§ **What you have to do**
Extract the first line through the line containing "## The diff under test" from the listing below, exactly as written.
——————————
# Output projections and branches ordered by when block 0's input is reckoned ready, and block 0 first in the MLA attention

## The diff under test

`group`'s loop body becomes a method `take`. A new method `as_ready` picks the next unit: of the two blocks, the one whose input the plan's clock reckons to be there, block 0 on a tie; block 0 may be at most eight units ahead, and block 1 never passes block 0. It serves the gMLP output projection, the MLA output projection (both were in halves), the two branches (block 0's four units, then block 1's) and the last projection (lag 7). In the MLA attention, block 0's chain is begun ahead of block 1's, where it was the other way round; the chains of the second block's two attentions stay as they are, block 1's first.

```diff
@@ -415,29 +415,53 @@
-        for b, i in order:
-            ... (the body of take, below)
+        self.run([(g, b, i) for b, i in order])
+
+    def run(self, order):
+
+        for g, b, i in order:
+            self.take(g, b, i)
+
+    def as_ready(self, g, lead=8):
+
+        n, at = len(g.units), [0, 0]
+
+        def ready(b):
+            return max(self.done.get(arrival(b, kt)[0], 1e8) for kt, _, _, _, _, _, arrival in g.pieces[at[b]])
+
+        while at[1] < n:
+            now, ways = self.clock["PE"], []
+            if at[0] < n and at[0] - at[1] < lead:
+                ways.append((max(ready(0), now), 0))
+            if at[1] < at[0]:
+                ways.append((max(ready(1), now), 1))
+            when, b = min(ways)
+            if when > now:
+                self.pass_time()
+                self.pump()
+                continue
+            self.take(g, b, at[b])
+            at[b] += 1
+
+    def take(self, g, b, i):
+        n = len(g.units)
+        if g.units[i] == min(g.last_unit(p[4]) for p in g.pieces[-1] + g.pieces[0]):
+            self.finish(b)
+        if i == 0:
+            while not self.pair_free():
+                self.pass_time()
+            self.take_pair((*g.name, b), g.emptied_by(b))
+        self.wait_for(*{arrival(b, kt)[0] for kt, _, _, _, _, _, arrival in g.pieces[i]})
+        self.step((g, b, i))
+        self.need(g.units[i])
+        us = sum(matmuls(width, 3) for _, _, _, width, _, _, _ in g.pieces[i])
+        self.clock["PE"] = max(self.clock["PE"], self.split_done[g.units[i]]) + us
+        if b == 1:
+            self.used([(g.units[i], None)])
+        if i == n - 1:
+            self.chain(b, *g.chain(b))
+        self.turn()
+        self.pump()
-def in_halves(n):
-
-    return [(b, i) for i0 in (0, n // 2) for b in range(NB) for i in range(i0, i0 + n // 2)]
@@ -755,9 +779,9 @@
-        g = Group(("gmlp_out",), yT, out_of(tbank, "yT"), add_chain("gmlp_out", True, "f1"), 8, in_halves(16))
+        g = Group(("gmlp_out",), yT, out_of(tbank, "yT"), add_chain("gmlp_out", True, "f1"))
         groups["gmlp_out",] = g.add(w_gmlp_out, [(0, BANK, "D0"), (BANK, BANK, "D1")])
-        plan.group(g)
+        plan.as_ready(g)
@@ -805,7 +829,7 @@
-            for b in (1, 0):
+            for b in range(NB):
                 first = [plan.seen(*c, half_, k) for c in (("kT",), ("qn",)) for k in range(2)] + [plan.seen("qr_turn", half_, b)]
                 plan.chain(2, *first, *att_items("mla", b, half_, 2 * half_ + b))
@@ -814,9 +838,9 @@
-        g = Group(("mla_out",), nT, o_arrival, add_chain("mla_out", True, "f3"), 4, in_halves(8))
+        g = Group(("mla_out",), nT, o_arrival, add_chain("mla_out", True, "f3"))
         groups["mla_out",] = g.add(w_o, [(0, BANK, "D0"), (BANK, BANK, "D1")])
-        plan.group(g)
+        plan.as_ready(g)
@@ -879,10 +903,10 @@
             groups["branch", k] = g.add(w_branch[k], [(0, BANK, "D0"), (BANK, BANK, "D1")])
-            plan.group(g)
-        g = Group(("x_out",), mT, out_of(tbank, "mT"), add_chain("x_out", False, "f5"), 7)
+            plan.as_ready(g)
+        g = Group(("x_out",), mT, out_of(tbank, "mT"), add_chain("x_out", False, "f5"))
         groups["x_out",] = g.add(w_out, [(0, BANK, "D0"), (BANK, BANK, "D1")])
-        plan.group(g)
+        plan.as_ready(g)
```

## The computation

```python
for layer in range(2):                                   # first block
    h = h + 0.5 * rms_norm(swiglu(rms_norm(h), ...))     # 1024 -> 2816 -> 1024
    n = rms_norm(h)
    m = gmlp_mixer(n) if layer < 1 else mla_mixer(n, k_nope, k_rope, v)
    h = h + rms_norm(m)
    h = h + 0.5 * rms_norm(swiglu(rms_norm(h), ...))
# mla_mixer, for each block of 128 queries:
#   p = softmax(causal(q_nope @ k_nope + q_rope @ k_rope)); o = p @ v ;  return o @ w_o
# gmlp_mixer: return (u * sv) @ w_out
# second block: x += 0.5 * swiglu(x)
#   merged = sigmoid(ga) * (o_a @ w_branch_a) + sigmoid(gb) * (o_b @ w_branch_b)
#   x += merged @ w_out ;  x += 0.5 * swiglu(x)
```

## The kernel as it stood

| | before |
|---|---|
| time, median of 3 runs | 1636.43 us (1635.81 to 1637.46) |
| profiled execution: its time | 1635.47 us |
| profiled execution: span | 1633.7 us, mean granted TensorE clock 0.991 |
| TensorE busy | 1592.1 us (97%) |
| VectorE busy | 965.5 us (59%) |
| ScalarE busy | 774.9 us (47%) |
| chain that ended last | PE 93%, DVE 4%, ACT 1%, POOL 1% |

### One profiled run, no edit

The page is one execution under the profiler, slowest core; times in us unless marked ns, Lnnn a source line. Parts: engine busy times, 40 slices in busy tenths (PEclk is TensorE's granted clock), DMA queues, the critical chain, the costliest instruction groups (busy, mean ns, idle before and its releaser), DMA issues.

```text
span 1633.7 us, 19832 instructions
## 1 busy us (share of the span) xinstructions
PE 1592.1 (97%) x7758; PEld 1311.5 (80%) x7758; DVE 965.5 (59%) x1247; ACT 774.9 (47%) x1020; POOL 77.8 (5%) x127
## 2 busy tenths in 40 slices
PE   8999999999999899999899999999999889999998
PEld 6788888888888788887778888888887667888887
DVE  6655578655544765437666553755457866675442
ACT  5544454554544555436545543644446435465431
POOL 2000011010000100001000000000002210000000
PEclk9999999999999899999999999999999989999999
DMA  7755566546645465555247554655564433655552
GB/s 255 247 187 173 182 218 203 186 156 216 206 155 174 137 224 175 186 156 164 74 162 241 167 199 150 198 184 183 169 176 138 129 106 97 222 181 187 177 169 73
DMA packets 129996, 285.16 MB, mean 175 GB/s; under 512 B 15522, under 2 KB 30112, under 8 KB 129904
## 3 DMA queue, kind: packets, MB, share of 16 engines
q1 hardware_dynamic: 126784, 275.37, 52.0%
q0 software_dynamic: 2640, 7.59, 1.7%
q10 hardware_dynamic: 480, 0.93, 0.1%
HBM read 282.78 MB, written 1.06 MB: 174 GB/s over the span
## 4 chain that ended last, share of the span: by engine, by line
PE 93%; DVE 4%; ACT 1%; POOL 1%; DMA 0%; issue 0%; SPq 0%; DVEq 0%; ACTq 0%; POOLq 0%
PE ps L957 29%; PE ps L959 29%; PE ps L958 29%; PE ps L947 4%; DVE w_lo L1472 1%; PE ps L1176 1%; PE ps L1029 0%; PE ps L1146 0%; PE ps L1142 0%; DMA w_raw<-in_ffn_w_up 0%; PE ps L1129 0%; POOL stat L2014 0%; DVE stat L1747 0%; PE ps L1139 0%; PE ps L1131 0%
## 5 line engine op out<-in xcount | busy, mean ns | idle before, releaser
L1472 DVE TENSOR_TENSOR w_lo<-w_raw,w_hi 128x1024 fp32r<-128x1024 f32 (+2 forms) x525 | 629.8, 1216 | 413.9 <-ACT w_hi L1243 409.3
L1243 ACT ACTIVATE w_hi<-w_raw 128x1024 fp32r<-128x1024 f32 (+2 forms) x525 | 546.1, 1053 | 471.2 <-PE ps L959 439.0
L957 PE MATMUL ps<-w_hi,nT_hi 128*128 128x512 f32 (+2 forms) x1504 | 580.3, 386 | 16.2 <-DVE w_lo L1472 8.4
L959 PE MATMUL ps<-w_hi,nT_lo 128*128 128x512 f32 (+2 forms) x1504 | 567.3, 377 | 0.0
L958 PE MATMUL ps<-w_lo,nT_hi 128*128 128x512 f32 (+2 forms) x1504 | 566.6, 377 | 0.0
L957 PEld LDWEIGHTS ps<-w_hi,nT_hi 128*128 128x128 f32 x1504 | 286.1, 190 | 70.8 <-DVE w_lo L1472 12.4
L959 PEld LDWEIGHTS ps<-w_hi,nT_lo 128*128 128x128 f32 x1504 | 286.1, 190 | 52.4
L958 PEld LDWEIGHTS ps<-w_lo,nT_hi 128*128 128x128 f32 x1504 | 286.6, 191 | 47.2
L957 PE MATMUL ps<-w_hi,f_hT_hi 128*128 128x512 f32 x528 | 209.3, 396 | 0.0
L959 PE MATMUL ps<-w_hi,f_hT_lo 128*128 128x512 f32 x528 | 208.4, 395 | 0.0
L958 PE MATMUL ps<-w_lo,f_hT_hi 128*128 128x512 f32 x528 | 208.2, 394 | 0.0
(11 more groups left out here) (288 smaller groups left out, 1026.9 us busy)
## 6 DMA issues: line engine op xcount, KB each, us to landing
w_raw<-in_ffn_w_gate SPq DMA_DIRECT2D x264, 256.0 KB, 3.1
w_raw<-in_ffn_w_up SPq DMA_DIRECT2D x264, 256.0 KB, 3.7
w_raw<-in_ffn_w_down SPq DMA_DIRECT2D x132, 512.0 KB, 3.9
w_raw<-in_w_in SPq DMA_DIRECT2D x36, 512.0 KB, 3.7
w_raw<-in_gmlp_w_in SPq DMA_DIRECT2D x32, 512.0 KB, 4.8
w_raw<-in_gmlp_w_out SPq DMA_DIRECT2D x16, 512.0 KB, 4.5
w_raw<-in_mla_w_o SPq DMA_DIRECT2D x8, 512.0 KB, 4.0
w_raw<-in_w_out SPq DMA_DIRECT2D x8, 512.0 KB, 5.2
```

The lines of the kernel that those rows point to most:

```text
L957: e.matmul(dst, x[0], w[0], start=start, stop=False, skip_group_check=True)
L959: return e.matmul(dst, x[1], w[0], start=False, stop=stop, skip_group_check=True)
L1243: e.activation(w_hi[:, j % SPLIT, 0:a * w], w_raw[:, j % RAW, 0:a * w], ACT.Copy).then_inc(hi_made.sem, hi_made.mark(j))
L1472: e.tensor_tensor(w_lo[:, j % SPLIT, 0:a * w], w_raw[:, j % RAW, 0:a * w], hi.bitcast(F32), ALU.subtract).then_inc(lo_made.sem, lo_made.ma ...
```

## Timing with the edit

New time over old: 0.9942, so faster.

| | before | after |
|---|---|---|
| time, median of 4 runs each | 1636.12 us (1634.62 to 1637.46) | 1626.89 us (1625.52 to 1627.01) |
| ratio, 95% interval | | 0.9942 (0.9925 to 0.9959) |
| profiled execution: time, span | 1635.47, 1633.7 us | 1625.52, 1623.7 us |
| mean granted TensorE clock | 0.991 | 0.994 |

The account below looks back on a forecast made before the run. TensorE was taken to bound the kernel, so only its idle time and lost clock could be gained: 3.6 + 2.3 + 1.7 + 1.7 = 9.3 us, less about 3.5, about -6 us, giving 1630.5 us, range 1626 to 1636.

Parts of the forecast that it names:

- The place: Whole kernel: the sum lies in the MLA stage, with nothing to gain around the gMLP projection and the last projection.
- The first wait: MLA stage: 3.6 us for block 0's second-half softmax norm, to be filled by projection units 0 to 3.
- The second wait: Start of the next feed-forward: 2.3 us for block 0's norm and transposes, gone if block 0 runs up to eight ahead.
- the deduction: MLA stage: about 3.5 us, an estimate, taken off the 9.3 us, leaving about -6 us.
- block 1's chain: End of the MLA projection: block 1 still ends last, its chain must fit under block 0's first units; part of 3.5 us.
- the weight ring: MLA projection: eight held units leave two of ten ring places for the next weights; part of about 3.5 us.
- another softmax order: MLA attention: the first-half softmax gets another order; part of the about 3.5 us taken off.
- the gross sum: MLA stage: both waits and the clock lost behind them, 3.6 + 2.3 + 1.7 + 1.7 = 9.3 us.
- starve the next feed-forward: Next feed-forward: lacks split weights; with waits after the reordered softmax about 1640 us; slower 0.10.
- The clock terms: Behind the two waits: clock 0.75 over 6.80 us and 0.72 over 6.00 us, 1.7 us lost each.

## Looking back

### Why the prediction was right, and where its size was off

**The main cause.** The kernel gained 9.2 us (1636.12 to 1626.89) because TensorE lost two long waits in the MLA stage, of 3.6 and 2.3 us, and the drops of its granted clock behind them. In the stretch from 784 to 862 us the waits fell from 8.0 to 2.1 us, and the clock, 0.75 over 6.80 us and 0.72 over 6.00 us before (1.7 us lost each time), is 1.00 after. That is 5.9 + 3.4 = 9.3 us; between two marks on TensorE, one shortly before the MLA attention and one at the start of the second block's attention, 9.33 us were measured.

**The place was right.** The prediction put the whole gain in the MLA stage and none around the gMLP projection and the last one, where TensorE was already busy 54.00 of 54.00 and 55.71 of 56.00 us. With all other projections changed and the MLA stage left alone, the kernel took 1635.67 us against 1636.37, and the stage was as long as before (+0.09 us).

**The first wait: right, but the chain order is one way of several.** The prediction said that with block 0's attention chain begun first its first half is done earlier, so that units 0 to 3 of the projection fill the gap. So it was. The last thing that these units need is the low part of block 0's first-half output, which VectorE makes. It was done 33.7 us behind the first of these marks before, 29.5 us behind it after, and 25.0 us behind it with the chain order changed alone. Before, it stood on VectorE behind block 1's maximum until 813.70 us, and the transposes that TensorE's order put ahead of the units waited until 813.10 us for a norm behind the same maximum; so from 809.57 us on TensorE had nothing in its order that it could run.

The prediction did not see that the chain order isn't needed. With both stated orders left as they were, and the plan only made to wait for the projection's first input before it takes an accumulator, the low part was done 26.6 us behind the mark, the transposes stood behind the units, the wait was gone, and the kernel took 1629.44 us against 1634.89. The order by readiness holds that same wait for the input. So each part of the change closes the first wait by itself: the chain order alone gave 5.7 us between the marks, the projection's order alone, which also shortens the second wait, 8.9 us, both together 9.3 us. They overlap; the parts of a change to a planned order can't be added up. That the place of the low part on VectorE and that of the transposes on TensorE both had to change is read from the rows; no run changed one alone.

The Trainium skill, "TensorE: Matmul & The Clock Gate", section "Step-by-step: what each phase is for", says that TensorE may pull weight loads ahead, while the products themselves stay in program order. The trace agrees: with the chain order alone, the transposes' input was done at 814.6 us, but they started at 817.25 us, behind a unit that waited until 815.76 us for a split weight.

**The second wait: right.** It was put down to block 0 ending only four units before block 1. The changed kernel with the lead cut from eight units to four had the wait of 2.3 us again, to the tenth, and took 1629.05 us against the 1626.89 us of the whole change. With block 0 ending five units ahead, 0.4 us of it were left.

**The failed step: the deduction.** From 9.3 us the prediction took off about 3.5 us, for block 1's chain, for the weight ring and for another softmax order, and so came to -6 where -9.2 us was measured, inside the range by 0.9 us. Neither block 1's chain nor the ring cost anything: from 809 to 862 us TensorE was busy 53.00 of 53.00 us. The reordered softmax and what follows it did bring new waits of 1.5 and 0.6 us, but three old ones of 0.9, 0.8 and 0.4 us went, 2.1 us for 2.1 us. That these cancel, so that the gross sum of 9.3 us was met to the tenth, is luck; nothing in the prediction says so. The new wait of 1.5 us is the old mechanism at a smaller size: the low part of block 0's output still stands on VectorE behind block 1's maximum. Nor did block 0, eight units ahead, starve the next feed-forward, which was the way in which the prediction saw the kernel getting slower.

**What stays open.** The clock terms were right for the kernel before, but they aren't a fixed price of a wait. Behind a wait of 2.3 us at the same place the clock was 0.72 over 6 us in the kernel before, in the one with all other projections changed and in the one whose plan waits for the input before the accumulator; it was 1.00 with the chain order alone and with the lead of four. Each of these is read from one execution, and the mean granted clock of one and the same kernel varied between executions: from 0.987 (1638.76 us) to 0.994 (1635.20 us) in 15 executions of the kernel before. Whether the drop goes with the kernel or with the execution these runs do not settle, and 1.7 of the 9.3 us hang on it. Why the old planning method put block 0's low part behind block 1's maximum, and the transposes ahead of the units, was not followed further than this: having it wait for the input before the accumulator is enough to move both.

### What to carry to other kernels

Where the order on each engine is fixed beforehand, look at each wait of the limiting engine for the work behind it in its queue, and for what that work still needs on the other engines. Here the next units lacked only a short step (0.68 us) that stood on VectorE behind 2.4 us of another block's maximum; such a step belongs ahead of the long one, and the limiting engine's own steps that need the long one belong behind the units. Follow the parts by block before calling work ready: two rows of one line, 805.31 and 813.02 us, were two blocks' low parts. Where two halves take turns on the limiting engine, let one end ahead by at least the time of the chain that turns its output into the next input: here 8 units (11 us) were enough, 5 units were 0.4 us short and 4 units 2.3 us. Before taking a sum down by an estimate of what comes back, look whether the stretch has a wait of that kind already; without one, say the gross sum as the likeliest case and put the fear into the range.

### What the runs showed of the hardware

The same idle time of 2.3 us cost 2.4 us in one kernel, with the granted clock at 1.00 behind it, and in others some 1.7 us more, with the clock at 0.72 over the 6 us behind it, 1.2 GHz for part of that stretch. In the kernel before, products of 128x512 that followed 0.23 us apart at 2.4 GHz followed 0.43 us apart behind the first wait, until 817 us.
——————————
§ **Output of the task**
# Output projections and branches ordered by when block 0's input is reckoned ready, and block 0 first in the MLA attention

## The diff under test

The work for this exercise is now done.